| Work order |
Look through the entries. Copy each line that has the word "waits".

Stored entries

════════════════════

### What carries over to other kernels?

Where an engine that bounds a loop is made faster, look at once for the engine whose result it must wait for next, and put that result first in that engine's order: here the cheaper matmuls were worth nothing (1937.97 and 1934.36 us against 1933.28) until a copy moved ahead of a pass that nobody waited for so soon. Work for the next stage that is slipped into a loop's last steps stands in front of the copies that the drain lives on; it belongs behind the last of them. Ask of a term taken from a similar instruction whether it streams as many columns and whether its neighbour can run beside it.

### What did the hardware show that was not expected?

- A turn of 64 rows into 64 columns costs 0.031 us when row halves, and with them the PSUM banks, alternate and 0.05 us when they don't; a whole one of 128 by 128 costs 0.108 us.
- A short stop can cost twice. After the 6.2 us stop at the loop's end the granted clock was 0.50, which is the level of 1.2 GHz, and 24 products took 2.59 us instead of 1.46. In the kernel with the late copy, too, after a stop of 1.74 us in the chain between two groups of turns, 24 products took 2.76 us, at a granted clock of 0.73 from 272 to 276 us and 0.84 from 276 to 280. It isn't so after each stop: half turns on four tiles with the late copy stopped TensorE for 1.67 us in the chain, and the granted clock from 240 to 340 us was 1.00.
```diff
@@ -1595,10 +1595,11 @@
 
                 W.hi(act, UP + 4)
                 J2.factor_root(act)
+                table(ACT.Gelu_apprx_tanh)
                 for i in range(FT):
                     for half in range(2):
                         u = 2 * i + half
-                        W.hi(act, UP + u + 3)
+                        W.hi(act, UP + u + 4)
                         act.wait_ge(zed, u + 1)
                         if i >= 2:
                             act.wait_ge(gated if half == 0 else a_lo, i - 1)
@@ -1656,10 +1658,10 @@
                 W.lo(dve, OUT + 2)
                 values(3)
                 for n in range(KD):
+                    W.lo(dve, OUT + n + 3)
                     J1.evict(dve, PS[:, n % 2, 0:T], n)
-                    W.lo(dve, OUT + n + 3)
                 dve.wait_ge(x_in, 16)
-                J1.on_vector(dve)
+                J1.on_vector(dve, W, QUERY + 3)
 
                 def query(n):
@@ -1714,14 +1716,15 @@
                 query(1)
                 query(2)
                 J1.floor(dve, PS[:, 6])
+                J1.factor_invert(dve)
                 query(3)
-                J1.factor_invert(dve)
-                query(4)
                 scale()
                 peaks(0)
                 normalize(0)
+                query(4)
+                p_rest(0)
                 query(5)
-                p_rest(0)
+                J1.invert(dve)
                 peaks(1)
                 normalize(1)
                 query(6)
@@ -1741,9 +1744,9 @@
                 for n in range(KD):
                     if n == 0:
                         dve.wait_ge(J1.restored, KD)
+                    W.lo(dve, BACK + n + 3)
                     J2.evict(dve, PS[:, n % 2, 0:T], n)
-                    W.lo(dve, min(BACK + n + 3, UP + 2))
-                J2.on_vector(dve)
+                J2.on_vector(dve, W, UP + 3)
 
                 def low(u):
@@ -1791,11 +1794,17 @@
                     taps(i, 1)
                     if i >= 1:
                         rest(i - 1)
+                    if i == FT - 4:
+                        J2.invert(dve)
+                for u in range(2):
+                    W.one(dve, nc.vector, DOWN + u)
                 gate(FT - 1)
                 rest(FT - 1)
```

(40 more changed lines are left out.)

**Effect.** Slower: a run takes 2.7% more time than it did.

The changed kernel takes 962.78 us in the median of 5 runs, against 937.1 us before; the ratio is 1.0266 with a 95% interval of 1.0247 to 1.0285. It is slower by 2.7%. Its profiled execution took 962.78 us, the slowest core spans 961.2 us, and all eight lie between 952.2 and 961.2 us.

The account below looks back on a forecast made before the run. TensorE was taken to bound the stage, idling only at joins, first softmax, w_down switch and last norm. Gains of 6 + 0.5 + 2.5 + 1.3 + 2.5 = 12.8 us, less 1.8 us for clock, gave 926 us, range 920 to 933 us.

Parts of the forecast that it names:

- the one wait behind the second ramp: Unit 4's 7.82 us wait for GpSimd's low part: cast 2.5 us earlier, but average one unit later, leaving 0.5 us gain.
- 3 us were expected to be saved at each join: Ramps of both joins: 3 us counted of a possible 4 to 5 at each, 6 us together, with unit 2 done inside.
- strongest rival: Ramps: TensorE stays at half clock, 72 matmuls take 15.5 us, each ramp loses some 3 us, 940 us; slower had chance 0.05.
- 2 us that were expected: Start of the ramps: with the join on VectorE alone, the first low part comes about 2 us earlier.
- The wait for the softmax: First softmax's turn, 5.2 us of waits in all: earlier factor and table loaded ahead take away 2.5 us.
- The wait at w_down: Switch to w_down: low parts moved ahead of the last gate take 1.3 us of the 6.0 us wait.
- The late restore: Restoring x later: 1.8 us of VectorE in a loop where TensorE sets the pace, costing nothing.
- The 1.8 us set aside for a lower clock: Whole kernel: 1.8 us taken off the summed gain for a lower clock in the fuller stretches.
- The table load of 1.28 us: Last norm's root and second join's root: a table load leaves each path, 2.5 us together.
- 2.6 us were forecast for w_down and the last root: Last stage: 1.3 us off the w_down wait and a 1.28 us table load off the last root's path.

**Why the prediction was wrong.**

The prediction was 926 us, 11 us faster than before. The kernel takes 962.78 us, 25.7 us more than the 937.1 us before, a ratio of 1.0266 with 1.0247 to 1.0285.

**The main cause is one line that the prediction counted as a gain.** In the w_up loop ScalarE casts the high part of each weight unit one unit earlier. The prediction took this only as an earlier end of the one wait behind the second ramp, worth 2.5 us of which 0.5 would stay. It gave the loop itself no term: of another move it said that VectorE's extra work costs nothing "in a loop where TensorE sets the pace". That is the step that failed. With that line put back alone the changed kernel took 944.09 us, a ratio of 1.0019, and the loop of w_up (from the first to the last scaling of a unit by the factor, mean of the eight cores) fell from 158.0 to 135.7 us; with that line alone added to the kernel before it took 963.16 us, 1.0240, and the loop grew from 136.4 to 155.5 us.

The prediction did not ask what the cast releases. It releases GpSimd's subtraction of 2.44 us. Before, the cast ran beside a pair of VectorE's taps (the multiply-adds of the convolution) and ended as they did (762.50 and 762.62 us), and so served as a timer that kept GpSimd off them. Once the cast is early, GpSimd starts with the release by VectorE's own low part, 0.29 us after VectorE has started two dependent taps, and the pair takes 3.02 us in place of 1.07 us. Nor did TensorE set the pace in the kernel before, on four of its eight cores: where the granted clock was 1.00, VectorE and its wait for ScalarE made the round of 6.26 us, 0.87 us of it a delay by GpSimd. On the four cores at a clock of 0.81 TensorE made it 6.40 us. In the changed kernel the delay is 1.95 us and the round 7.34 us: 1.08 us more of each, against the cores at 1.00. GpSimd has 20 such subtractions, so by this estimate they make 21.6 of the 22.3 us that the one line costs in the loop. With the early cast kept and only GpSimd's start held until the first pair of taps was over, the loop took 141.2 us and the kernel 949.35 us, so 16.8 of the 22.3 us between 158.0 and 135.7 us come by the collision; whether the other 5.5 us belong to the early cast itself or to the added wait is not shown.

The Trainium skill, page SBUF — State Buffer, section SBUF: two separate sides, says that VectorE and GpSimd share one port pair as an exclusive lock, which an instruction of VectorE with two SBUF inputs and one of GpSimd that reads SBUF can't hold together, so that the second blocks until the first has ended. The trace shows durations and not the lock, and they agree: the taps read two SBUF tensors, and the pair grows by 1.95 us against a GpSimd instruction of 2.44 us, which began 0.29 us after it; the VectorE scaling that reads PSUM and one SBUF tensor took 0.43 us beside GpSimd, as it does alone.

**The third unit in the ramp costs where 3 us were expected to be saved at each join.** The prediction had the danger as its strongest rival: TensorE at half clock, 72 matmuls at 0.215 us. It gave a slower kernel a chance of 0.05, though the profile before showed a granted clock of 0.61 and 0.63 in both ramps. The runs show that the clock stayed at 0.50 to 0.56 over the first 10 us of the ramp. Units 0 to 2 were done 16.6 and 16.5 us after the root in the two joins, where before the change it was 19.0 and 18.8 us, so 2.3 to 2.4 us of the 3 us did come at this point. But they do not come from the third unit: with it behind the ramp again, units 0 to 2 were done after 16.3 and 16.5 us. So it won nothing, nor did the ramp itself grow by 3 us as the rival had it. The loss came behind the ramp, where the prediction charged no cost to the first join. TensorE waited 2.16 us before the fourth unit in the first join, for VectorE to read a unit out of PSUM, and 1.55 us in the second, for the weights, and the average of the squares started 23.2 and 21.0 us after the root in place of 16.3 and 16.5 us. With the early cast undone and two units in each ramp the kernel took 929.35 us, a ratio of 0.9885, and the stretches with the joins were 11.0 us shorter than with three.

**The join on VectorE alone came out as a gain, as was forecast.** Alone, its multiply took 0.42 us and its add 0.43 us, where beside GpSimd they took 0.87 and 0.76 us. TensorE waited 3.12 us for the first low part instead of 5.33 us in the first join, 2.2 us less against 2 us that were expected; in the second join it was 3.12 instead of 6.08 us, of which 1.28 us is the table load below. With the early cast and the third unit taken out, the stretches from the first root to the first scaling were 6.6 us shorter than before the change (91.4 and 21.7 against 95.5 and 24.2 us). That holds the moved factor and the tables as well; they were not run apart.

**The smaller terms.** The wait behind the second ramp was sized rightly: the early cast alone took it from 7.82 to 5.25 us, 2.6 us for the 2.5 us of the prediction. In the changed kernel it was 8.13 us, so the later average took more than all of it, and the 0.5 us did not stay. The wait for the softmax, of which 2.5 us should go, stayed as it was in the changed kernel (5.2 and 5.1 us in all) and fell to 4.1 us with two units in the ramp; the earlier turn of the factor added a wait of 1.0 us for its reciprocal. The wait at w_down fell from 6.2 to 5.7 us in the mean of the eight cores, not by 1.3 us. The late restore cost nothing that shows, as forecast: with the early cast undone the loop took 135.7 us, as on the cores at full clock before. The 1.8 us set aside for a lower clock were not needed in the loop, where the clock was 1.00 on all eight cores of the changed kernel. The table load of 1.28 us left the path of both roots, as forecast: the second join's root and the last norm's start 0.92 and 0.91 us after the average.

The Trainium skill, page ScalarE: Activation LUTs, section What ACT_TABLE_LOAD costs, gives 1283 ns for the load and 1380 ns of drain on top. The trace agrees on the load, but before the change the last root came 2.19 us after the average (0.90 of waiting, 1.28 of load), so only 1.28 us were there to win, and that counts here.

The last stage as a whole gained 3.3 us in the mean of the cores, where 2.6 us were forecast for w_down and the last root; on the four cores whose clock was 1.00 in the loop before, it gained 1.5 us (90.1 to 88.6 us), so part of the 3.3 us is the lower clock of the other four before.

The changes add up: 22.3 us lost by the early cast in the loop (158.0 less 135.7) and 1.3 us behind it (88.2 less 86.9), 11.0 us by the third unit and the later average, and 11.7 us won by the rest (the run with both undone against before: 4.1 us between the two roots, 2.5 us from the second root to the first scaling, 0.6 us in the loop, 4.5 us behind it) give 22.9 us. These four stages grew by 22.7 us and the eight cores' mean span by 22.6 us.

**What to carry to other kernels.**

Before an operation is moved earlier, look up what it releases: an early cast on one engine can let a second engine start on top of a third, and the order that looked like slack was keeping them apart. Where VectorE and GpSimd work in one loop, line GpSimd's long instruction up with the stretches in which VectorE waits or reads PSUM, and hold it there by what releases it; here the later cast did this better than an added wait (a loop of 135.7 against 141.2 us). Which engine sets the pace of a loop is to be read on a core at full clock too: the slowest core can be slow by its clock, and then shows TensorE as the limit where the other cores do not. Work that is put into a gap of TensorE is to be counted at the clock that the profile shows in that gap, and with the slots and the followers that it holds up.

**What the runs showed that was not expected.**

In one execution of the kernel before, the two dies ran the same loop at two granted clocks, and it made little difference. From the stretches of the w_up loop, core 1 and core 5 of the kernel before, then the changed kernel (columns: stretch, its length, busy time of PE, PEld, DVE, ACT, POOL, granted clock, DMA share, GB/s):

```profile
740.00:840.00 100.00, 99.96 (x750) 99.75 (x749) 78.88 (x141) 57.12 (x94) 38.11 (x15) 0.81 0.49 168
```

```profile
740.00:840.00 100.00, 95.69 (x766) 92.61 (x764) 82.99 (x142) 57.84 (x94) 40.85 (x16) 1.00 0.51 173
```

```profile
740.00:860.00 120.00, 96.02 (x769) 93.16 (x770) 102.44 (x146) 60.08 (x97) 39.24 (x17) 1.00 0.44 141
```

════════════════════

| Output |
- The wait for the softmax: First softmax's turn, 5.2 us of waits in all: earlier factor and table loaded ahead take away 2.5 us.
Before an operation is moved earlier, look up what it releases: an early cast on one engine can let a second engine start on top of a third, and the order that looked like slack was keeping them apart. Where VectorE and GpSimd work in one loop, line GpSimd's long instruction up with the stretches in which VectorE waits or reads PSUM, and hold it there by what releases it; here the later cast did this better than an added wait (a loop of 135.7 against 141.2 us). Which engine sets the pace of a loop is to be read on a core at full clock too: the slowest core can be slow by its clock, and then shows TensorE as the limit where the other cores do not. Work that is put into a gap of TensorE is to be counted at the clock that the profile shows in that gap, and with the slots and the followers that it holds up.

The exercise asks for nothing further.